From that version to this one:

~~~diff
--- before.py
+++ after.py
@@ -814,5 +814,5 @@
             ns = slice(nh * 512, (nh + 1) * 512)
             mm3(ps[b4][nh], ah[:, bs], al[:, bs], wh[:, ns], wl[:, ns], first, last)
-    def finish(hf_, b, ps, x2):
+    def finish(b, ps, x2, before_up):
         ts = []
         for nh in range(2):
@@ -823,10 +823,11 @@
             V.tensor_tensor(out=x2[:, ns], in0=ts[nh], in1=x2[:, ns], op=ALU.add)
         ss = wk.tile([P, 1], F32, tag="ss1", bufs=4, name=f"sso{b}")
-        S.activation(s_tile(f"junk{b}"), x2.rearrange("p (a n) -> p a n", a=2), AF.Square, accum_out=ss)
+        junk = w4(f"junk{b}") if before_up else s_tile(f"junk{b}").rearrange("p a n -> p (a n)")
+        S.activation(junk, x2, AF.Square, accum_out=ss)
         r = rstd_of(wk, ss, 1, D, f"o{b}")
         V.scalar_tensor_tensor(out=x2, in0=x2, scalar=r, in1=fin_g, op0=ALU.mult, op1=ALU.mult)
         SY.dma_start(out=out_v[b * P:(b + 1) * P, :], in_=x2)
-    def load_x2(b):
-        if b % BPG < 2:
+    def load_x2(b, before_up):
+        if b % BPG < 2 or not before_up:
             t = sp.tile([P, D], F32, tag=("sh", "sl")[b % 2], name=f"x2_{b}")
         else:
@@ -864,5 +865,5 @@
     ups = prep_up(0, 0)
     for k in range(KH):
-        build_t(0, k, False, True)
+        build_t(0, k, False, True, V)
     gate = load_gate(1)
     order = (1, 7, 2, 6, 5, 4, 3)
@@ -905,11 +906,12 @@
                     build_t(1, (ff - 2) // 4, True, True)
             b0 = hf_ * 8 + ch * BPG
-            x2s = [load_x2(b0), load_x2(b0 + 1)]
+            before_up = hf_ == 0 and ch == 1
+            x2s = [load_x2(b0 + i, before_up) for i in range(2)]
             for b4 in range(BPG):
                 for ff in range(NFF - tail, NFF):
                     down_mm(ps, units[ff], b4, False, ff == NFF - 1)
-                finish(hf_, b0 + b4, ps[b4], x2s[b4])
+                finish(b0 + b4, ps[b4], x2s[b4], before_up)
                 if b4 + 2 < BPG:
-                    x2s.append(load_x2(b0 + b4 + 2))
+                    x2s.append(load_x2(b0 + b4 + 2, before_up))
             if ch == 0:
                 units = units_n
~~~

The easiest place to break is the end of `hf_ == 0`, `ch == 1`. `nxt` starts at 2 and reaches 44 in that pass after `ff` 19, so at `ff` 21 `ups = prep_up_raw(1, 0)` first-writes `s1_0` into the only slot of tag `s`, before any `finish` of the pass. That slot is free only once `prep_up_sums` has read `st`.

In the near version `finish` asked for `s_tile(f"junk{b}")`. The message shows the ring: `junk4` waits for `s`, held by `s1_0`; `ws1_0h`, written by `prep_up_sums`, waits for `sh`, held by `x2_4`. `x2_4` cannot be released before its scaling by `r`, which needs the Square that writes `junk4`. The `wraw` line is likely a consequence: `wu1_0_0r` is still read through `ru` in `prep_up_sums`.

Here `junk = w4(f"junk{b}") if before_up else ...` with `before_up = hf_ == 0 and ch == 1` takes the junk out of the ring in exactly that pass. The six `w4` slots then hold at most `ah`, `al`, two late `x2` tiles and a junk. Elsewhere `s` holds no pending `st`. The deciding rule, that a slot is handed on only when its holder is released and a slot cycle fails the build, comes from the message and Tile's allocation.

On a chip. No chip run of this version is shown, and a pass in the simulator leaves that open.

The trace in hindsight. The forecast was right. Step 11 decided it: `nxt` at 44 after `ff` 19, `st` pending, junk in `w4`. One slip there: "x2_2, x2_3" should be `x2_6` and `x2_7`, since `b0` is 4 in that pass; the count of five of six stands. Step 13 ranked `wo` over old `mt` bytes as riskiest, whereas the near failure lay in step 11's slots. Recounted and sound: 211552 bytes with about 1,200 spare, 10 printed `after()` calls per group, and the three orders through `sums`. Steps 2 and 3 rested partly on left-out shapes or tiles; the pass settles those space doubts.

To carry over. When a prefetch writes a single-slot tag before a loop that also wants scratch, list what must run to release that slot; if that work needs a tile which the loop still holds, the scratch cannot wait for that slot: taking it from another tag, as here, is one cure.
○ ○ ○ ○ ○ ○ ○
- Work order -
The first line of the listing above through the line containing "-905,11 +906,12 @@": print exactly that, both ends included.

- Response below -
From that version to this one:

~~~diff
--- before.py
+++ after.py
@@ -814,5 +814,5 @@
             ns = slice(nh * 512, (nh + 1) * 512)
             mm3(ps[b4][nh], ah[:, bs], al[:, bs], wh[:, ns], wl[:, ns], first, last)
-    def finish(hf_, b, ps, x2):
+    def finish(b, ps, x2, before_up):
         ts = []
         for nh in range(2):
@@ -823,10 +823,11 @@
             V.tensor_tensor(out=x2[:, ns], in0=ts[nh], in1=x2[:, ns], op=ALU.add)
         ss = wk.tile([P, 1], F32, tag="ss1", bufs=4, name=f"sso{b}")
-        S.activation(s_tile(f"junk{b}"), x2.rearrange("p (a n) -> p a n", a=2), AF.Square, accum_out=ss)
+        junk = w4(f"junk{b}") if before_up else s_tile(f"junk{b}").rearrange("p a n -> p (a n)")
+        S.activation(junk, x2, AF.Square, accum_out=ss)
         r = rstd_of(wk, ss, 1, D, f"o{b}")
         V.scalar_tensor_tensor(out=x2, in0=x2, scalar=r, in1=fin_g, op0=ALU.mult, op1=ALU.mult)
         SY.dma_start(out=out_v[b * P:(b + 1) * P, :], in_=x2)
-    def load_x2(b):
-        if b % BPG < 2:
+    def load_x2(b, before_up):
+        if b % BPG < 2 or not before_up:
             t = sp.tile([P, D], F32, tag=("sh", "sl")[b % 2], name=f"x2_{b}")
         else:
@@ -864,5 +865,5 @@
     ups = prep_up(0, 0)
     for k in range(KH):
-        build_t(0, k, False, True)
+        build_t(0, k, False, True, V)
     gate = load_gate(1)
     order = (1, 7, 2, 6, 5, 4, 3)
@@ -905,11 +906,12 @@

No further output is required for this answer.